Work order — Repeat exactly, please, the opening lines of the data below, through and including the line where "2.5 and 3.6." sits.

Data items:
--------------------------------------------------
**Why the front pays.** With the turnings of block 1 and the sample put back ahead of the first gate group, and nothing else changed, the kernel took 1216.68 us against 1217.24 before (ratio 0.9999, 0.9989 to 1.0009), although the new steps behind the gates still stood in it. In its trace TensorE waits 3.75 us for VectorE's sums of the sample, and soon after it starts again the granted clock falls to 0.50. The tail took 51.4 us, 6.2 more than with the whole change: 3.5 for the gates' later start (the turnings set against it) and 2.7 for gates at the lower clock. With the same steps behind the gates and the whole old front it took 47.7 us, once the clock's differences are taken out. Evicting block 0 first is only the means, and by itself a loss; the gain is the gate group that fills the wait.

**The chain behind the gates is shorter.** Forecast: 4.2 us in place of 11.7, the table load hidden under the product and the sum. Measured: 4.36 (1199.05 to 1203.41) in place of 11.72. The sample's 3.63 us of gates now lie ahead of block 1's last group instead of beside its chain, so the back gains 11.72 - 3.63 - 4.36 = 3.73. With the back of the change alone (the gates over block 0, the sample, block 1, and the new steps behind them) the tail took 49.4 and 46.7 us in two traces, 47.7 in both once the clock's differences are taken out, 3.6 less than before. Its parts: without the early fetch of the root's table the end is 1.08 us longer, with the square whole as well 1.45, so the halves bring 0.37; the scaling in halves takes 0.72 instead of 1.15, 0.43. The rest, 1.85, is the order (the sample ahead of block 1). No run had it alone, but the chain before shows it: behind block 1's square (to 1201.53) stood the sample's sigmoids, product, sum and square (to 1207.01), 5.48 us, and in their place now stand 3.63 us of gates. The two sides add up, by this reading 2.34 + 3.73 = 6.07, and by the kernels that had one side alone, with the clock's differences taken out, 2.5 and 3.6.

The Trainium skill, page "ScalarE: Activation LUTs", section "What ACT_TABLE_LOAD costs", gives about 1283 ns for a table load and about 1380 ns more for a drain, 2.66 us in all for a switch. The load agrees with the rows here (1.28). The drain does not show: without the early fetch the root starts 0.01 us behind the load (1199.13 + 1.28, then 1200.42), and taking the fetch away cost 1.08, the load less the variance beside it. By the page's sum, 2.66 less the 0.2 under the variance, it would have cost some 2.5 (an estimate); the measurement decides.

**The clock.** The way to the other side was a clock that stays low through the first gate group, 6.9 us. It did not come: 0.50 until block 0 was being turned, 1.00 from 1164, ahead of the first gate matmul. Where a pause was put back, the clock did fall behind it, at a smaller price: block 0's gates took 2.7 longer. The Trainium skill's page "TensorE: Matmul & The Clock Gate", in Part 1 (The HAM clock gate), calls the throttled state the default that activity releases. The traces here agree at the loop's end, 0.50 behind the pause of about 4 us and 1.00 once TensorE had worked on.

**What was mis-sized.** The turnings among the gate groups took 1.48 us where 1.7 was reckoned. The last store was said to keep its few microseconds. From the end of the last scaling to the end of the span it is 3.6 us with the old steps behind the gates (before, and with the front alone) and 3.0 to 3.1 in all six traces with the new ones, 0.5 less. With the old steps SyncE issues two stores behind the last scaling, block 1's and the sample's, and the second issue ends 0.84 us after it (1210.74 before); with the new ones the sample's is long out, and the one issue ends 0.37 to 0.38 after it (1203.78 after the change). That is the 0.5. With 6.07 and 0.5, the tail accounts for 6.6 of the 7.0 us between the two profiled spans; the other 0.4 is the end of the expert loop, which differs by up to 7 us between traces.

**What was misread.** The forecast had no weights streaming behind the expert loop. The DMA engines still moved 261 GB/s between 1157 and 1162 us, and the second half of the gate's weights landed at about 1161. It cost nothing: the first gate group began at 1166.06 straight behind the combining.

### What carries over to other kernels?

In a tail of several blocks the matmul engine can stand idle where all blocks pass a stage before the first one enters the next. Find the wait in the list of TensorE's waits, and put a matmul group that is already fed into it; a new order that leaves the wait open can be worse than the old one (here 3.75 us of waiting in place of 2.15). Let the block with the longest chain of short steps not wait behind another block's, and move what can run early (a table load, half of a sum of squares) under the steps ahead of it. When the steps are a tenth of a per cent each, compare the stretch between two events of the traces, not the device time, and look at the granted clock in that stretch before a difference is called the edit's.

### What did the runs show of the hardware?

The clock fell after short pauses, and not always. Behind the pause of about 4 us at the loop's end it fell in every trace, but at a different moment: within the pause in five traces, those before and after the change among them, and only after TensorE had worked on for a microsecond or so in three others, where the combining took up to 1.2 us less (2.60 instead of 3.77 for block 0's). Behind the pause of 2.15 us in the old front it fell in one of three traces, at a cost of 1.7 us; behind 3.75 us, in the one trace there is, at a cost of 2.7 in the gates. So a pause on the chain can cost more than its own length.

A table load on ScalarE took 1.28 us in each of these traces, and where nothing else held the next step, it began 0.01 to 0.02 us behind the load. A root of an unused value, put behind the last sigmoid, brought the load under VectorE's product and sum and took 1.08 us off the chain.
--------------------------------------------------
Answer for the task —
**Why the front pays.** With the turnings of block 1 and the sample put back ahead of the first gate group, and nothing else changed, the kernel took 1216.68 us against 1217.24 before (ratio 0.9999, 0.9989 to 1.0009), although the new steps behind the gates still stood in it. In its trace TensorE waits 3.75 us for VectorE's sums of the sample, and soon after it starts again the granted clock falls to 0.50. The tail took 51.4 us, 6.2 more than with the whole change: 3.5 for the gates' later start (the turnings set against it) and 2.7 for gates at the lower clock. With the same steps behind the gates and the whole old front it took 47.7 us, once the clock's differences are taken out. Evicting block 0 first is only the means, and by itself a loss; the gain is the gate group that fills the wait.

**The chain behind the gates is shorter.** Forecast: 4.2 us in place of 11.7, the table load hidden under the product and the sum. Measured: 4.36 (1199.05 to 1203.41) in place of 11.72. The sample's 3.63 us of gates now lie ahead of block 1's last group instead of beside its chain, so the back gains 11.72 - 3.63 - 4.36 = 3.73. With the back of the change alone (the gates over block 0, the sample, block 1, and the new steps behind them) the tail took 49.4 and 46.7 us in two traces, 47.7 in both once the clock's differences are taken out, 3.6 less than before. Its parts: without the early fetch of the root's table the end is 1.08 us longer, with the square whole as well 1.45, so the halves bring 0.37; the scaling in halves takes 0.72 instead of 1.15, 0.43. The rest, 1.85, is the order (the sample ahead of block 1). No run had it alone, but the chain before shows it: behind block 1's square (to 1201.53) stood the sample's sigmoids, product, sum and square (to 1207.01), 5.48 us, and in their place now stand 3.63 us of gates. The two sides add up, by this reading 2.34 + 3.73 = 6.07, and by the kernels that had one side alone, with the clock's differences taken out, 2.5 and 3.6.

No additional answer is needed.